▶ _YOUR INSTRUCTIONS_
Would you restate the data exactly as given?

▶ _EXTRACTED MATERIAL_
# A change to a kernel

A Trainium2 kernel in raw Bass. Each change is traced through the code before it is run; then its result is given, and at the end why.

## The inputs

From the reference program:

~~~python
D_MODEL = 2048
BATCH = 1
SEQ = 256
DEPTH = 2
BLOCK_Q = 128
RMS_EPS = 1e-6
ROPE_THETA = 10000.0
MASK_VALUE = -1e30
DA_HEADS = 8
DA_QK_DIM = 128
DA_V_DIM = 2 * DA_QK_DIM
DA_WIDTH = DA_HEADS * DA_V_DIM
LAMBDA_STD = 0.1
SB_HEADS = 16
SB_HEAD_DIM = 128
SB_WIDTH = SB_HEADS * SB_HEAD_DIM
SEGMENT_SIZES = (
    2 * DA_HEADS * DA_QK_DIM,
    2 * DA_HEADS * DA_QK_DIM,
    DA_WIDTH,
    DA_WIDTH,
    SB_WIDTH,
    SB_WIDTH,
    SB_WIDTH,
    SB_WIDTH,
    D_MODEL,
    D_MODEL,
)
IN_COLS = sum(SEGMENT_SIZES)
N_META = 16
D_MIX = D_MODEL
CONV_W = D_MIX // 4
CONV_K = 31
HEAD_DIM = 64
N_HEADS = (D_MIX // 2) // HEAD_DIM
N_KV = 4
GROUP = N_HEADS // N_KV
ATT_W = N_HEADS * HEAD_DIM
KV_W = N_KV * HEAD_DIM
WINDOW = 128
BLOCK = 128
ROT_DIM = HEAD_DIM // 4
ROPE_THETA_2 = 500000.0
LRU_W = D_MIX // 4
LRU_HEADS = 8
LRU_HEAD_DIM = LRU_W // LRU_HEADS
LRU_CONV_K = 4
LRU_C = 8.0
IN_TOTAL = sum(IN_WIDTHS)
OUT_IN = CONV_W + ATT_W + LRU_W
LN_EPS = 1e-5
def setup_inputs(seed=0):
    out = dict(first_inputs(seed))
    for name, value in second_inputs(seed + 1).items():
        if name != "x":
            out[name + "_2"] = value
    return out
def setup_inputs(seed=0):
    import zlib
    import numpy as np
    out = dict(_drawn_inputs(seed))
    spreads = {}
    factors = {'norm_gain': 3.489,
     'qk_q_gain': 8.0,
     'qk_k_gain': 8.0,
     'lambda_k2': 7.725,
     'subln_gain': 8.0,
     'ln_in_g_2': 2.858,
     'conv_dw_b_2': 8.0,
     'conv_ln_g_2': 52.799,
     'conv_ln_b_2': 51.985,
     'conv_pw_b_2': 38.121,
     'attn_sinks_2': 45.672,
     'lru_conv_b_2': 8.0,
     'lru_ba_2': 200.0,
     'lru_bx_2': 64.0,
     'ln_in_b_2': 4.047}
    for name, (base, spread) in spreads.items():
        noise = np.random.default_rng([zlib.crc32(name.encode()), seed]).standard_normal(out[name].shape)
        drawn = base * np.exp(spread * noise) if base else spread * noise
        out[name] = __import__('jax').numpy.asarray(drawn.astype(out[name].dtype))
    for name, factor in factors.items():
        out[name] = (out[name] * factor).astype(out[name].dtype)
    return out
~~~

▶ _RESPONSE AREA_
# A change to a kernel

A Trainium2 kernel in raw Bass. Each change is traced through the code before it is run; then its result is given, and at the end why.

## The inputs

From the reference program:

~~~python
D_MODEL = 2048
BATCH = 1
SEQ = 256
DEPTH = 2
BLOCK_Q = 128
RMS_EPS = 1e-6
ROPE_THETA = 10000.0
MASK_VALUE = -1e30
DA_HEADS = 8
DA_QK_DIM = 128
DA_V_DIM = 2 * DA_QK_DIM
DA_WIDTH = DA_HEADS * DA_V_DIM
LAMBDA_STD = 0.1
SB_HEADS = 16
SB_HEAD_DIM = 128
SB_WIDTH = SB_HEADS * SB_HEAD_DIM
SEGMENT_SIZES = (
    2 * DA_HEADS * DA_QK_DIM,
    2 * DA_HEADS * DA_QK_DIM,
    DA_WIDTH,
    DA_WIDTH,
    SB_WIDTH,
    SB_WIDTH,
    SB_WIDTH,
    SB_WIDTH,
    D_MODEL,
    D_MODEL,
)
IN_COLS = sum(SEGMENT_SIZES)
N_META = 16
D_MIX = D_MODEL
CONV_W = D_MIX // 4
CONV_K = 31
HEAD_DIM = 64
N_HEADS = (D_MIX // 2) // HEAD_DIM
N_KV = 4
GROUP = N_HEADS // N_KV
ATT_W = N_HEADS * HEAD_DIM
KV_W = N_KV * HEAD_DIM
WINDOW = 128
BLOCK = 128
ROT_DIM = HEAD_DIM // 4
ROPE_THETA_2 = 500000.0
LRU_W = D_MIX // 4
LRU_HEADS = 8
LRU_HEAD_DIM = LRU_W // LRU_HEADS
LRU_CONV_K = 4
LRU_C = 8.0
IN_TOTAL = sum(IN_WIDTHS)
OUT_IN = CONV_W + ATT_W + LRU_W
LN_EPS = 1e-5
def setup_inputs(seed=0):
    out = dict(first_inputs(seed))
    for name, value in second_inputs(seed + 1).items():
        if name != "x":
            out[name + "_2"] = value
    return out
def setup_inputs(seed=0):
    import zlib
    import numpy as np
    out = dict(_drawn_inputs(seed))
    spreads = {}
    factors = {'norm_gain': 3.489,
     'qk_q_gain': 8.0,
     'qk_k_gain': 8.0,
     'lambda_k2': 7.725,
     'subln_gain': 8.0,
     'ln_in_g_2': 2.858,
     'conv_dw_b_2': 8.0,
     'conv_ln_g_2': 52.799,
     'conv_ln_b_2': 51.985,
     'conv_pw_b_2': 38.121,
     'attn_sinks_2': 45.672,
     'lru_conv_b_2': 8.0,
     'lru_ba_2': 200.0,
     'lru_bx_2': 64.0,
     'ln_in_b_2': 4.047}
    for name, (base, spread) in spreads.items():
        noise = np.random.default_rng([zlib.crc32(name.encode()), seed]).standard_normal(out[name].shape)
        drawn = base * np.exp(spread * noise) if base else spread * noise
        out[name] = __import__('jax').numpy.asarray(drawn.astype(out[name].dtype))
    for name, factor in factors.items():
        out[name] = (out[name] * factor).astype(out[name].dtype)
    return out
~~~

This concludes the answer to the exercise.